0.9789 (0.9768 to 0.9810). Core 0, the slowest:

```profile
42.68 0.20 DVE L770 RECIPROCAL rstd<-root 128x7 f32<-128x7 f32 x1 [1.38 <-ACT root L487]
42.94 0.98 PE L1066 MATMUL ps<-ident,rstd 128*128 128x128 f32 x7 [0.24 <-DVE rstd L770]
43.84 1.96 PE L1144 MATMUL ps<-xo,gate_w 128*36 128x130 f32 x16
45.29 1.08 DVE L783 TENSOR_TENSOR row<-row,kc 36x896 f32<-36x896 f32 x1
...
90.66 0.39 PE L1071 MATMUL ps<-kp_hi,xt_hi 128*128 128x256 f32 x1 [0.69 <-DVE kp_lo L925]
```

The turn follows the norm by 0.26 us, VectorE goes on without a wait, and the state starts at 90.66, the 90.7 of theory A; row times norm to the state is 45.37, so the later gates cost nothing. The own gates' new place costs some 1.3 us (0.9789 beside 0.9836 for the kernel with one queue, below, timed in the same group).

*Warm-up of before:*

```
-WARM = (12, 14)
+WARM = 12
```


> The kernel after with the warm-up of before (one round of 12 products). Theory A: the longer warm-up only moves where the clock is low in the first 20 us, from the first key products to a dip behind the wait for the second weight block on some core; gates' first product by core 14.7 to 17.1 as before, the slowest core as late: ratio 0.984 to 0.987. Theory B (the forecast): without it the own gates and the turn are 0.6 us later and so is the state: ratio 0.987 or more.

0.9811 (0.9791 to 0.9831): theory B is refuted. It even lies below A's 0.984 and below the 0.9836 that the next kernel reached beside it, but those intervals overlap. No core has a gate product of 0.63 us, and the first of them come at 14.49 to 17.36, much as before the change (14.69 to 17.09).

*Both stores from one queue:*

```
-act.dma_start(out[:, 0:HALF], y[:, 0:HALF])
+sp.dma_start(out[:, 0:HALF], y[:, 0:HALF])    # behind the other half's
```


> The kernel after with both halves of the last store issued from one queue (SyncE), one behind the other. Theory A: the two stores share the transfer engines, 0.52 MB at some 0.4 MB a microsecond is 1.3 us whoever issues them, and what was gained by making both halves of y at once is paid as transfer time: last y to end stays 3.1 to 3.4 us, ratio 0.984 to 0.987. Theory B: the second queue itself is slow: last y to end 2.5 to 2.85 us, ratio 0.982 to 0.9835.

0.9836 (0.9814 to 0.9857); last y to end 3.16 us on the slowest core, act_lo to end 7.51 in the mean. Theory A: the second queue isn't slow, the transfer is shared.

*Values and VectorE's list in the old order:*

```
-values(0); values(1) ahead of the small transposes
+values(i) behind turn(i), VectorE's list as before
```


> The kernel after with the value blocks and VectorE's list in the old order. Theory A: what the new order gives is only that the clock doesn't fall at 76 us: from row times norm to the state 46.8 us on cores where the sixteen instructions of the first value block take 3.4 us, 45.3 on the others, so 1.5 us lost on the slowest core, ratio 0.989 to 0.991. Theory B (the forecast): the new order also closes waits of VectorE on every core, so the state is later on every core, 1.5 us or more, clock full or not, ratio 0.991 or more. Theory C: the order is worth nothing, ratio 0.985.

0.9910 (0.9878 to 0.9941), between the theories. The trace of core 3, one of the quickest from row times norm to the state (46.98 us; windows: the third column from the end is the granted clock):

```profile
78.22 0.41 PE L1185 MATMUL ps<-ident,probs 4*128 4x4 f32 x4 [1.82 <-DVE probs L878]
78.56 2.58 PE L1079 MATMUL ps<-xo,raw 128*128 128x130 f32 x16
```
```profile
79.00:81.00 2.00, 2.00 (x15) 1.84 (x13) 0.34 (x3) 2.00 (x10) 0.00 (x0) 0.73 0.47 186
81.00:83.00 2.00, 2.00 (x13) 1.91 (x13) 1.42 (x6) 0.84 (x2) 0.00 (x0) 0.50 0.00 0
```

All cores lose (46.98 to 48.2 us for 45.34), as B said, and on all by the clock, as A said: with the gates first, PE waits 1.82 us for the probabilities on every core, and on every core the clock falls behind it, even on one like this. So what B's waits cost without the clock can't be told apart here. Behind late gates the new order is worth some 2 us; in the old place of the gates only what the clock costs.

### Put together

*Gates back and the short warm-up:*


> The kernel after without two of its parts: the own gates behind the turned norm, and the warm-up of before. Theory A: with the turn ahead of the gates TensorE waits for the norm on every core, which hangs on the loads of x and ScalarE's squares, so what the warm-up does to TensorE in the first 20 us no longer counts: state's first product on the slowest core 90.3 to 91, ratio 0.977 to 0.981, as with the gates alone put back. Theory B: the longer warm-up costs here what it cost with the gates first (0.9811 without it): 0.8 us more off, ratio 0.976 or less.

---+---

→ What to produce
Leaving each word as it is, reproduce all the material.

→ Result for this exercise
0.9789 (0.9768 to 0.9810). Core 0, the slowest:

```profile
42.68 0.20 DVE L770 RECIPROCAL rstd<-root 128x7 f32<-128x7 f32 x1 [1.38 <-ACT root L487]
42.94 0.98 PE L1066 MATMUL ps<-ident,rstd 128*128 128x128 f32 x7 [0.24 <-DVE rstd L770]
43.84 1.96 PE L1144 MATMUL ps<-xo,gate_w 128*36 128x130 f32 x16
45.29 1.08 DVE L783 TENSOR_TENSOR row<-row,kc 36x896 f32<-36x896 f32 x1
...
90.66 0.39 PE L1071 MATMUL ps<-kp_hi,xt_hi 128*128 128x256 f32 x1 [0.69 <-DVE kp_lo L925]
```

The turn follows the norm by 0.26 us, VectorE goes on without a wait, and the state starts at 90.66, the 90.7 of theory A; row times norm to the state is 45.37, so the later gates cost nothing. The own gates' new place costs some 1.3 us (0.9789 beside 0.9836 for the kernel with one queue, below, timed in the same group).

*Warm-up of before:*

```
-WARM = (12, 14)
+WARM = 12
```


> The kernel after with the warm-up of before (one round of 12 products). Theory A: the longer warm-up only moves where the clock is low in the first 20 us, from the first key products to a dip behind the wait for the second weight block on some core; gates' first product by core 14.7 to 17.1 as before, the slowest core as late: ratio 0.984 to 0.987. Theory B (the forecast): without it the own gates and the turn are 0.6 us later and so is the state: ratio 0.987 or more.

0.9811 (0.9791 to 0.9831): theory B is refuted. It even lies below A's 0.984 and below the 0.9836 that the next kernel reached beside it, but those intervals overlap. No core has a gate product of 0.63 us, and the first of them come at 14.49 to 17.36, much as before the change (14.69 to 17.09).

*Both stores from one queue:*

```
-act.dma_start(out[:, 0:HALF], y[:, 0:HALF])
+sp.dma_start(out[:, 0:HALF], y[:, 0:HALF])    # behind the other half's
```


> The kernel after with both halves of the last store issued from one queue (SyncE), one behind the other. Theory A: the two stores share the transfer engines, 0.52 MB at some 0.4 MB a microsecond is 1.3 us whoever issues them, and what was gained by making both halves of y at once is paid as transfer time: last y to end stays 3.1 to 3.4 us, ratio 0.984 to 0.987. Theory B: the second queue itself is slow: last y to end 2.5 to 2.85 us, ratio 0.982 to 0.9835.

0.9836 (0.9814 to 0.9857); last y to end 3.16 us on the slowest core, act_lo to end 7.51 in the mean. Theory A: the second queue isn't slow, the transfer is shared.

*Values and VectorE's list in the old order:*

```
-values(0); values(1) ahead of the small transposes
+values(i) behind turn(i), VectorE's list as before
```


> The kernel after with the value blocks and VectorE's list in the old order. Theory A: what the new order gives is only that the clock doesn't fall at 76 us: from row times norm to the state 46.8 us on cores where the sixteen instructions of the first value block take 3.4 us, 45.3 on the others, so 1.5 us lost on the slowest core, ratio 0.989 to 0.991. Theory B (the forecast): the new order also closes waits of VectorE on every core, so the state is later on every core, 1.5 us or more, clock full or not, ratio 0.991 or more. Theory C: the order is worth nothing, ratio 0.985.

0.9910 (0.9878 to 0.9941), between the theories. The trace of core 3, one of the quickest from row times norm to the state (46.98 us; windows: the third column from the end is the granted clock):

```profile
78.22 0.41 PE L1185 MATMUL ps<-ident,probs 4*128 4x4 f32 x4 [1.82 <-DVE probs L878]
78.56 2.58 PE L1079 MATMUL ps<-xo,raw 128*128 128x130 f32 x16
```
```profile
79.00:81.00 2.00, 2.00 (x15) 1.84 (x13) 0.34 (x3) 2.00 (x10) 0.00 (x0) 0.73 0.47 186
81.00:83.00 2.00, 2.00 (x13) 1.91 (x13) 1.42 (x6) 0.84 (x2) 0.00 (x0) 0.50 0.00 0
```

All cores lose (46.98 to 48.2 us for 45.34), as B said, and on all by the clock, as A said: with the gates first, PE waits 1.82 us for the probabilities on every core, and on every core the clock falls behind it, even on one like this. So what B's waits cost without the clock can't be told apart here. Behind late gates the new order is worth some 2 us; in the old place of the gates only what the clock costs.

### Put together

*Gates back and the short warm-up:*


> The kernel after without two of its parts: the own gates behind the turned norm, and the warm-up of before. Theory A: with the turn ahead of the gates TensorE waits for the norm on every core, which hangs on the loads of x and ScalarE's squares, so what the warm-up does to TensorE in the first 20 us no longer counts: state's first product on the slowest core 90.3 to 91, ratio 0.977 to 0.981, as with the gates alone put back. Theory B: the longer warm-up costs here what it cost with the gates first (0.9811 without it): 0.8 us more off, ratio 0.976 or less.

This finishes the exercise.